- INPUT DATA:

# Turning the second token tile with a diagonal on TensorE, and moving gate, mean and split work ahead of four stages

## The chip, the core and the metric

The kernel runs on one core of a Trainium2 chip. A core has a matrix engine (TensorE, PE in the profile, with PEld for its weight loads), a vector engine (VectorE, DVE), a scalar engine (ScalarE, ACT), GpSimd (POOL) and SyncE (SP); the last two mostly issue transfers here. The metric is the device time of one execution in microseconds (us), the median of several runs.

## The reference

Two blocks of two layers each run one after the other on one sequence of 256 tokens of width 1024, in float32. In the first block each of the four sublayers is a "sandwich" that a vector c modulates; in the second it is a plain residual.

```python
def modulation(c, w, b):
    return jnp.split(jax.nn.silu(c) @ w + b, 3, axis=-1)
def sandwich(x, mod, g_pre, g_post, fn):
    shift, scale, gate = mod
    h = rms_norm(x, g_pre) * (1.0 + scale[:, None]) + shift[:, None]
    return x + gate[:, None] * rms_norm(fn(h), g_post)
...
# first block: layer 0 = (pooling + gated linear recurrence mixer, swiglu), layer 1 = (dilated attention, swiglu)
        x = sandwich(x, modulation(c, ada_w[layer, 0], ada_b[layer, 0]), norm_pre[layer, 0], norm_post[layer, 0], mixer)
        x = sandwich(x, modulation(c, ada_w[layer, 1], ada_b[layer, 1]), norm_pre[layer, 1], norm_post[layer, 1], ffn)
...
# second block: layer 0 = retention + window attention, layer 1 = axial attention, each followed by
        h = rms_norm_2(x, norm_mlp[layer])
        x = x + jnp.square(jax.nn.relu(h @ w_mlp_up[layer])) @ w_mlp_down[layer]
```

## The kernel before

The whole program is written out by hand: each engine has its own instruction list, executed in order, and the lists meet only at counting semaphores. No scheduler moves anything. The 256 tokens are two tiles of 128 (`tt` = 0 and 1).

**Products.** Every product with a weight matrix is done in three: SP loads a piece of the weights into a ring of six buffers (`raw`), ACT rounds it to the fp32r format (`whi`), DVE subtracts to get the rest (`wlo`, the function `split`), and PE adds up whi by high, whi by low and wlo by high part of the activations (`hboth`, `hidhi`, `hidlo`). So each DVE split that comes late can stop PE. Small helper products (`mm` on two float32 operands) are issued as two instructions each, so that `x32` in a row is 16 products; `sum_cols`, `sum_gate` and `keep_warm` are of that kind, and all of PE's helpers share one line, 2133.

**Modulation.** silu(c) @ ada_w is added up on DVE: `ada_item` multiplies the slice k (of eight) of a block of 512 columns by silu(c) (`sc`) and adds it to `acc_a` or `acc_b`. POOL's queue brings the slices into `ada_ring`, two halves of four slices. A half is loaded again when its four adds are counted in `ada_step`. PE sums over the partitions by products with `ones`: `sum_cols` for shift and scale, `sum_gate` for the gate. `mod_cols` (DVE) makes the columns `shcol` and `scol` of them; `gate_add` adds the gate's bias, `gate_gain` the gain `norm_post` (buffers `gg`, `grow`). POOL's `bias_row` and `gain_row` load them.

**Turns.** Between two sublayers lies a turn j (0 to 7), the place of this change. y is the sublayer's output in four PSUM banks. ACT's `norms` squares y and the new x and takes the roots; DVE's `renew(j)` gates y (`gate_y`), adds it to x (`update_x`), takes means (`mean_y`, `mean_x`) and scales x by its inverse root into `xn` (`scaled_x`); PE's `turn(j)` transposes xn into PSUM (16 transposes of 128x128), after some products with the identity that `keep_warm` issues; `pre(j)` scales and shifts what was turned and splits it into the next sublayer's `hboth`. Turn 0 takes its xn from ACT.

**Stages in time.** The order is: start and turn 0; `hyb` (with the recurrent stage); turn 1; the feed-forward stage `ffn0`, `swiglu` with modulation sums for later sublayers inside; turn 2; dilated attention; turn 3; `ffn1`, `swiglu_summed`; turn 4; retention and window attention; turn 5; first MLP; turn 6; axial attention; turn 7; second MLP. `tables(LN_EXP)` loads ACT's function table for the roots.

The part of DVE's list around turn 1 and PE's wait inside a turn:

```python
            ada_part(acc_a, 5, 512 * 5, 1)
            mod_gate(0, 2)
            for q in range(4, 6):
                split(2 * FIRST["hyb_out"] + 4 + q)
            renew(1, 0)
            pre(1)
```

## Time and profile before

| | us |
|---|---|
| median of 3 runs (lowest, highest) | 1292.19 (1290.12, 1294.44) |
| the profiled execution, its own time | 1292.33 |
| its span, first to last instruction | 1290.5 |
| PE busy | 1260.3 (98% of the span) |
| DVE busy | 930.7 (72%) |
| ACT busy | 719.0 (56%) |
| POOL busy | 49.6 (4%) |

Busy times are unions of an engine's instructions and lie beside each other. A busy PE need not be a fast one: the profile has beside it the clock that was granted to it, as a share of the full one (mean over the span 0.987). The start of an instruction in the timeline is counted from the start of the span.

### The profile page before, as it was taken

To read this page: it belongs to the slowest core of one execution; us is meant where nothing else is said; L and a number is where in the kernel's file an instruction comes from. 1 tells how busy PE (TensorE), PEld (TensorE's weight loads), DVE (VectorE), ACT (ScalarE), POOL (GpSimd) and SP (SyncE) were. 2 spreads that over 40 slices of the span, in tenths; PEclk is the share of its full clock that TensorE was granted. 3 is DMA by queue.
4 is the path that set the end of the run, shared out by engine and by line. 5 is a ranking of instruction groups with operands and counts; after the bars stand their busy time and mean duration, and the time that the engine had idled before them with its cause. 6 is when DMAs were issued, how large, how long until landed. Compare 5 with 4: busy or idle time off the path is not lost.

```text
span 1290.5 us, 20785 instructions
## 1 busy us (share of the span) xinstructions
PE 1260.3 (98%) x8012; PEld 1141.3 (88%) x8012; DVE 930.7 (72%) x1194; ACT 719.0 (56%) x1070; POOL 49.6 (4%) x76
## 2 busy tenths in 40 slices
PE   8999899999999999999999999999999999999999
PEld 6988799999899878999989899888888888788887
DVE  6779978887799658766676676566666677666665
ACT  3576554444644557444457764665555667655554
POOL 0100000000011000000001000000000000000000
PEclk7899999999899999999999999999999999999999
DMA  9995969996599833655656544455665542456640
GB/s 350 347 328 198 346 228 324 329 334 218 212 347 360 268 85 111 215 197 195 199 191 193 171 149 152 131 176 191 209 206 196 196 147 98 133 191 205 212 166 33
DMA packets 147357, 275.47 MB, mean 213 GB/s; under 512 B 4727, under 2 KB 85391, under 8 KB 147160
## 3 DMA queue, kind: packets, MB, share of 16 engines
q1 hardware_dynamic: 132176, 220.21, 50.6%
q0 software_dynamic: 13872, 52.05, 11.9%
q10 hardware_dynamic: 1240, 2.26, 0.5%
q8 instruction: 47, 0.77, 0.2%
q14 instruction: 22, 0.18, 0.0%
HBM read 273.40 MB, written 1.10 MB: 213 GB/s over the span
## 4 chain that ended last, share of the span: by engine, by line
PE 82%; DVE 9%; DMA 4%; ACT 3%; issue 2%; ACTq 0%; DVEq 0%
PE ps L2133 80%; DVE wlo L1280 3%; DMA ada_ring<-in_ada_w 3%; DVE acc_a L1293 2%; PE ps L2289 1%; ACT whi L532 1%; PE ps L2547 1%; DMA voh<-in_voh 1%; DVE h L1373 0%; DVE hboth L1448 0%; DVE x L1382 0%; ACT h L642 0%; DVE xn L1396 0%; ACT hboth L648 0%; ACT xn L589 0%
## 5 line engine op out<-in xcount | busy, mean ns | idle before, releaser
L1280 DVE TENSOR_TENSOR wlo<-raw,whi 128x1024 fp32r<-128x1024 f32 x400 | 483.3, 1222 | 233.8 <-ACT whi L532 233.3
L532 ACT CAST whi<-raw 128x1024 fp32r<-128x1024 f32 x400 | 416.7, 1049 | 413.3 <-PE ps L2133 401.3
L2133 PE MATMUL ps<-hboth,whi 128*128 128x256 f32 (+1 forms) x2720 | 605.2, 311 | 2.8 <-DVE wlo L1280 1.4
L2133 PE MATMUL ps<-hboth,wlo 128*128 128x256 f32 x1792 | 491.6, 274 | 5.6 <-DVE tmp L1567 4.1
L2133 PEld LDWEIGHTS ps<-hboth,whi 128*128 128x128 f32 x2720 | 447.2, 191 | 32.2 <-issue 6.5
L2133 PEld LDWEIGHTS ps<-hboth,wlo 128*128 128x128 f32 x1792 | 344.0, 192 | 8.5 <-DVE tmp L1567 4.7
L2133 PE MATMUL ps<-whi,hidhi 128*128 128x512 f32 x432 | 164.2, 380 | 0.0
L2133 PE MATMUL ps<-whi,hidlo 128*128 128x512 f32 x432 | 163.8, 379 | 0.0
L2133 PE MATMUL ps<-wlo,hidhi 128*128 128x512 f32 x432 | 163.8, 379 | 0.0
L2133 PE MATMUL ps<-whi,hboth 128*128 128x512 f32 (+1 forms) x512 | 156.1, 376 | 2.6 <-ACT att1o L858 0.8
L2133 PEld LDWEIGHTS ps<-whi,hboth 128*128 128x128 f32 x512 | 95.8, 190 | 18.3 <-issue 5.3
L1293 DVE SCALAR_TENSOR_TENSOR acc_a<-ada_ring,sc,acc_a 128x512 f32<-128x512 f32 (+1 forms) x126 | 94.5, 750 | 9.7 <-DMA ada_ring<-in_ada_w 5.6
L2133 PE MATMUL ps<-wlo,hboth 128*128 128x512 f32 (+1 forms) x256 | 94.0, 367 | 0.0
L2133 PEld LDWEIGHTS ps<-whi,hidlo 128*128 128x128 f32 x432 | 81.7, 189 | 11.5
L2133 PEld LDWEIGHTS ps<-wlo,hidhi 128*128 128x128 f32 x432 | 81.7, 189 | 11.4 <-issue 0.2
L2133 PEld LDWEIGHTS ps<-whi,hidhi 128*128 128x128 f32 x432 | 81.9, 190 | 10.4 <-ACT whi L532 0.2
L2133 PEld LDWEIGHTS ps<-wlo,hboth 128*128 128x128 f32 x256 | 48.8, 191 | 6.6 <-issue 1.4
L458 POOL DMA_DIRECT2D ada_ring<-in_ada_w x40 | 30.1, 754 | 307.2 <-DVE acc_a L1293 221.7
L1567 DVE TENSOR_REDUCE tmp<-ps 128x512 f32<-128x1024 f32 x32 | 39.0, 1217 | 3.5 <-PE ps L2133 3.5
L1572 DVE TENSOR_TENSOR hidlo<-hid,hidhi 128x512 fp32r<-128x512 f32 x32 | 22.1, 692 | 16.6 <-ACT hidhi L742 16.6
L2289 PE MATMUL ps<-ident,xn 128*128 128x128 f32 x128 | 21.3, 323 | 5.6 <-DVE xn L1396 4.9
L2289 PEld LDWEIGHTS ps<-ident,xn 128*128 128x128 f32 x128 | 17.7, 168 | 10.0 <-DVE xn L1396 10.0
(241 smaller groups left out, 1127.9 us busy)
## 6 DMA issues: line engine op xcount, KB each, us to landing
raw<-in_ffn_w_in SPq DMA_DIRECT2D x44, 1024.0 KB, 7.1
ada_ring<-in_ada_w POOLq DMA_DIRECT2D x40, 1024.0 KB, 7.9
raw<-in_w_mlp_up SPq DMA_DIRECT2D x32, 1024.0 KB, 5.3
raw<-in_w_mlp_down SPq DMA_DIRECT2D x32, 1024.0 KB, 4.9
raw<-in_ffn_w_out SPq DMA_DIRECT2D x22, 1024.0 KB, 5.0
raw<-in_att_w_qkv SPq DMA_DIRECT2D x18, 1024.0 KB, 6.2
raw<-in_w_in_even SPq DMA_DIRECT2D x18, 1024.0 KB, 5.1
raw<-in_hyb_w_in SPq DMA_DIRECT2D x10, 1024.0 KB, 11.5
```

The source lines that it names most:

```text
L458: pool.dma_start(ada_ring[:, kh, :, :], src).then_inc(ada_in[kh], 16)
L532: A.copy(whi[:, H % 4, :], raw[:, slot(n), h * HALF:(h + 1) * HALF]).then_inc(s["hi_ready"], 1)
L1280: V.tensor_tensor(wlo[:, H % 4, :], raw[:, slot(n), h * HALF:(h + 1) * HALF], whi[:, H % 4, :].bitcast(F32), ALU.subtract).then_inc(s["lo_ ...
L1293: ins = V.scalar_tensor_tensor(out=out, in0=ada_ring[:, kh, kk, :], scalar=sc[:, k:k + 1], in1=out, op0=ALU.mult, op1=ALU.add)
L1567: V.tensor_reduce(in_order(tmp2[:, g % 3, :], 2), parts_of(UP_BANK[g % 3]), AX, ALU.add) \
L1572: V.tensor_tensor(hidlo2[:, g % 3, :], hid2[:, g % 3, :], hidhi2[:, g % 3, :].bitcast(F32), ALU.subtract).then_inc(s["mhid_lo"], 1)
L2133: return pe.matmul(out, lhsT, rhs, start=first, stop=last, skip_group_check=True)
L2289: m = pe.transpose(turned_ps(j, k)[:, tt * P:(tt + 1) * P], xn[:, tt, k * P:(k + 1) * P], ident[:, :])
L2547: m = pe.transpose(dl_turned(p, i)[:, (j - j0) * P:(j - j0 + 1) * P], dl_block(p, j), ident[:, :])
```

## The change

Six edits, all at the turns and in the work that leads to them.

- TASK TO CARRY OUT:
Bring together every line in the entries that holds the string "when".

- YOUR SOLUTION:
**Modulation.** silu(c) @ ada_w is added up on DVE: `ada_item` multiplies the slice k (of eight) of a block of 512 columns by silu(c) (`sc`) and adds it to `acc_a` or `acc_b`. POOL's queue brings the slices into `ada_ring`, two halves of four slices. A half is loaded again when its four adds are counted in `ada_step`. PE sums over the partitions by products with `ones`: `sum_cols` for shift and scale, `sum_gate` for the gate. `mod_cols` (DVE) makes the columns `shcol` and `scol` of them; `gate_add` adds the gate's bias, `gate_gain` the gain `norm_post` (buffers `gg`, `grow`). POOL's `bias_row` and `gain_row` load them.
4 is the path that set the end of the run, shared out by engine and by line. 5 is a ranking of instruction groups with operands and counts; after the bars stand their busy time and mean duration, and the time that the engine had idled before them with its cause. 6 is when DMAs were issued, how large, how long until landed. Compare 5 with 4: busy or idle time off the path is not lost.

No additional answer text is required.